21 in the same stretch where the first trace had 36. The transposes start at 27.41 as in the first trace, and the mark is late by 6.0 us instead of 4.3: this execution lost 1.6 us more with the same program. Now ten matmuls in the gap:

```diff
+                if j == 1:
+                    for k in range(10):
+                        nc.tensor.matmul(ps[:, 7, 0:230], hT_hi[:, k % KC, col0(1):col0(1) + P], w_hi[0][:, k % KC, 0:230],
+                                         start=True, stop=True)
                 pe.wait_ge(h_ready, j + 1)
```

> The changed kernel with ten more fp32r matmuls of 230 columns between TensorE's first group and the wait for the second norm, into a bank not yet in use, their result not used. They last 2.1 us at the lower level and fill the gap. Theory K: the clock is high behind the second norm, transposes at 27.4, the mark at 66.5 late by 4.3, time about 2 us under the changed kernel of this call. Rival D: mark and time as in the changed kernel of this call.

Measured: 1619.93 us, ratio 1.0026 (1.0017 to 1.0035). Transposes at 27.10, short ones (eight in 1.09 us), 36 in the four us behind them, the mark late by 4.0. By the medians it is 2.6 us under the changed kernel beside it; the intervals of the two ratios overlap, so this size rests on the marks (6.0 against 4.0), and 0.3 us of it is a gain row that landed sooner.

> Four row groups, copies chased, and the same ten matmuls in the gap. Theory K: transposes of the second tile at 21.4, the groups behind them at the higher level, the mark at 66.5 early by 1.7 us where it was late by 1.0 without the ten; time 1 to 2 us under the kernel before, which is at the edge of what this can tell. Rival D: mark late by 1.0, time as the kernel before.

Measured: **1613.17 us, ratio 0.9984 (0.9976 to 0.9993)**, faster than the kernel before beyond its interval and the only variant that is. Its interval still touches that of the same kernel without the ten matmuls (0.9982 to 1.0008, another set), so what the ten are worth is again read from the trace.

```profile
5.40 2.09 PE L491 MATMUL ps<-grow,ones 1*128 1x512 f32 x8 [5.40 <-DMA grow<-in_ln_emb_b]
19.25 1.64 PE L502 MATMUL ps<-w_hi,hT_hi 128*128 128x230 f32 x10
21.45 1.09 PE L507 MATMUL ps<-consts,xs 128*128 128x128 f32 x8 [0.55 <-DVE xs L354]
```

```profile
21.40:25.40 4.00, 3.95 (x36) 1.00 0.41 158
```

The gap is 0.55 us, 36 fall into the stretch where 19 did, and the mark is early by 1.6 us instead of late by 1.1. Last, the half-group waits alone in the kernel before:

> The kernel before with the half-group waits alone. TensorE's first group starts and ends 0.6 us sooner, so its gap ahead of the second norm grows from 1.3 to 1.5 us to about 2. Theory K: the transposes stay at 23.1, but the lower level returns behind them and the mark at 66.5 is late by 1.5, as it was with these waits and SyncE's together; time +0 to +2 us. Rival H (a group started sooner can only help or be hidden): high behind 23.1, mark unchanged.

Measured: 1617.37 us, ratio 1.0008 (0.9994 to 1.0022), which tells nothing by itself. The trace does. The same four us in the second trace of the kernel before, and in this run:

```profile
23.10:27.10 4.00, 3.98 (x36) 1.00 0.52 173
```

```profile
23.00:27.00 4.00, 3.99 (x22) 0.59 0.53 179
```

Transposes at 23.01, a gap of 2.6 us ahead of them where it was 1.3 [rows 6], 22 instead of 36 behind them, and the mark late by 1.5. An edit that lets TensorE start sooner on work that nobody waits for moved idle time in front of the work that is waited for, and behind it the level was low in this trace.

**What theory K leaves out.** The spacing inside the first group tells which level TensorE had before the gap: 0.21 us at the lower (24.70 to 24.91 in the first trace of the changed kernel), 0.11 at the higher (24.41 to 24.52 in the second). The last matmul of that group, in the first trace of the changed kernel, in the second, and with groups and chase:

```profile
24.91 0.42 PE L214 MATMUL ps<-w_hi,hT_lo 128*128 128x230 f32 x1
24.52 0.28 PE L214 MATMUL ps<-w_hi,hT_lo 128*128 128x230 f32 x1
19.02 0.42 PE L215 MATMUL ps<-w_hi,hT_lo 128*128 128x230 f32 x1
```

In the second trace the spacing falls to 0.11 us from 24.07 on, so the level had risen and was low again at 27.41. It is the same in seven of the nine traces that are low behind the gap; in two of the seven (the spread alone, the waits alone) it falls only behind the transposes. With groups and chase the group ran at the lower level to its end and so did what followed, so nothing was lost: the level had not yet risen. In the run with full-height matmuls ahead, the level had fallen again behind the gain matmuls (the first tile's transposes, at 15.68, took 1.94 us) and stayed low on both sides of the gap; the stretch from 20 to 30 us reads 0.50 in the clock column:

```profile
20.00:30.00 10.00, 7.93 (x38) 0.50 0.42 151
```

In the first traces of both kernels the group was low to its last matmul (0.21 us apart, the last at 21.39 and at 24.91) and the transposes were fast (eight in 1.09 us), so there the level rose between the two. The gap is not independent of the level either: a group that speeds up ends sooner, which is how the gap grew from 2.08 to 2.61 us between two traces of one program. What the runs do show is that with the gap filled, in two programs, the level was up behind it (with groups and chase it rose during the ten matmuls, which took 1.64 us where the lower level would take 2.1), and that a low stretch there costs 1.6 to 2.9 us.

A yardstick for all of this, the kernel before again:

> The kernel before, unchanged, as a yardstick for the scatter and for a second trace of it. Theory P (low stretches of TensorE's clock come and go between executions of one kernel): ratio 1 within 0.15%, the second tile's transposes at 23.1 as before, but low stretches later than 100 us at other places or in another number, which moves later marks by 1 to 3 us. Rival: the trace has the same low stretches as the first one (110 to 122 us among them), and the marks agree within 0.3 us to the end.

:::

- **TASK DETAILS**
Could you restate every record above word for word?

- **RESULT OF THIS EXERCISE**
21 in the same stretch where the first trace had 36. The transposes start at 27.41 as in the first trace, and the mark is late by 6.0 us instead of 4.3: this execution lost 1.6 us more with the same program. Now ten matmuls in the gap:

```diff
+                if j == 1:
+                    for k in range(10):
+                        nc.tensor.matmul(ps[:, 7, 0:230], hT_hi[:, k % KC, col0(1):col0(1) + P], w_hi[0][:, k % KC, 0:230],
+                                         start=True, stop=True)
                 pe.wait_ge(h_ready, j + 1)
```

> The changed kernel with ten more fp32r matmuls of 230 columns between TensorE's first group and the wait for the second norm, into a bank not yet in use, their result not used. They last 2.1 us at the lower level and fill the gap. Theory K: the clock is high behind the second norm, transposes at 27.4, the mark at 66.5 late by 4.3, time about 2 us under the changed kernel of this call. Rival D: mark and time as in the changed kernel of this call.

Measured: 1619.93 us, ratio 1.0026 (1.0017 to 1.0035). Transposes at 27.10, short ones (eight in 1.09 us), 36 in the four us behind them, the mark late by 4.0. By the medians it is 2.6 us under the changed kernel beside it; the intervals of the two ratios overlap, so this size rests on the marks (6.0 against 4.0), and 0.3 us of it is a gain row that landed sooner.

> Four row groups, copies chased, and the same ten matmuls in the gap. Theory K: transposes of the second tile at 21.4, the groups behind them at the higher level, the mark at 66.5 early by 1.7 us where it was late by 1.0 without the ten; time 1 to 2 us under the kernel before, which is at the edge of what this can tell. Rival D: mark late by 1.0, time as the kernel before.

Measured: **1613.17 us, ratio 0.9984 (0.9976 to 0.9993)**, faster than the kernel before beyond its interval and the only variant that is. Its interval still touches that of the same kernel without the ten matmuls (0.9982 to 1.0008, another set), so what the ten are worth is again read from the trace.

```profile
5.40 2.09 PE L491 MATMUL ps<-grow,ones 1*128 1x512 f32 x8 [5.40 <-DMA grow<-in_ln_emb_b]
19.25 1.64 PE L502 MATMUL ps<-w_hi,hT_hi 128*128 128x230 f32 x10
21.45 1.09 PE L507 MATMUL ps<-consts,xs 128*128 128x128 f32 x8 [0.55 <-DVE xs L354]
```

```profile
21.40:25.40 4.00, 3.95 (x36) 1.00 0.41 158
```

The gap is 0.55 us, 36 fall into the stretch where 19 did, and the mark is early by 1.6 us instead of late by 1.1. Last, the half-group waits alone in the kernel before:

> The kernel before with the half-group waits alone. TensorE's first group starts and ends 0.6 us sooner, so its gap ahead of the second norm grows from 1.3 to 1.5 us to about 2. Theory K: the transposes stay at 23.1, but the lower level returns behind them and the mark at 66.5 is late by 1.5, as it was with these waits and SyncE's together; time +0 to +2 us. Rival H (a group started sooner can only help or be hidden): high behind 23.1, mark unchanged.

Measured: 1617.37 us, ratio 1.0008 (0.9994 to 1.0022), which tells nothing by itself. The trace does. The same four us in the second trace of the kernel before, and in this run:

```profile
23.10:27.10 4.00, 3.98 (x36) 1.00 0.52 173
```

```profile
23.00:27.00 4.00, 3.99 (x22) 0.59 0.53 179
```

Transposes at 23.01, a gap of 2.6 us ahead of them where it was 1.3 [rows 6], 22 instead of 36 behind them, and the mark late by 1.5. An edit that lets TensorE start sooner on work that nobody waits for moved idle time in front of the work that is waited for, and behind it the level was low in this trace.

**What theory K leaves out.** The spacing inside the first group tells which level TensorE had before the gap: 0.21 us at the lower (24.70 to 24.91 in the first trace of the changed kernel), 0.11 at the higher (24.41 to 24.52 in the second). The last matmul of that group, in the first trace of the changed kernel, in the second, and with groups and chase:

```profile
24.91 0.42 PE L214 MATMUL ps<-w_hi,hT_lo 128*128 128x230 f32 x1
24.52 0.28 PE L214 MATMUL ps<-w_hi,hT_lo 128*128 128x230 f32 x1
19.02 0.42 PE L215 MATMUL ps<-w_hi,hT_lo 128*128 128x230 f32 x1
```

In the second trace the spacing falls to 0.11 us from 24.07 on, so the level had risen and was low again at 27.41. It is the same in seven of the nine traces that are low behind the gap; in two of the seven (the spread alone, the waits alone) it falls only behind the transposes. With groups and chase the group ran at the lower level to its end and so did what followed, so nothing was lost: the level had not yet risen. In the run with full-height matmuls ahead, the level had fallen again behind the gain matmuls (the first tile's transposes, at 15.68, took 1.94 us) and stayed low on both sides of the gap; the stretch from 20 to 30 us reads 0.50 in the clock column:

```profile
20.00:30.00 10.00, 7.93 (x38) 0.50 0.42 151
```

In the first traces of both kernels the group was low to its last matmul (0.21 us apart, the last at 21.39 and at 24.91) and the transposes were fast (eight in 1.09 us), so there the level rose between the two. The gap is not independent of the level either: a group that speeds up ends sooner, which is how the gap grew from 2.08 to 2.61 us between two traces of one program. What the runs do show is that with the gap filled, in two programs, the level was up behind it (with groups and chase it rose during the ten matmuls, which took 1.64 us where the lower level would take 2.1), and that a low stretch there costs 1.6 to 2.9 us.

A yardstick for all of this, the kernel before again:

> The kernel before, unchanged, as a yardstick for the scatter and for a second trace of it. Theory P (low stretches of TensorE's clock come and go between executions of one kernel): ratio 1 within 0.15%, the second tile's transposes at 23.1 as before, but low stretches later than 100 us at other places or in another number, which moves later marks by 1 to 3 us. Rival: the trace has the same low stretches as the first one (110 to 122 us among them), and the marks agree within 0.3 us to the end.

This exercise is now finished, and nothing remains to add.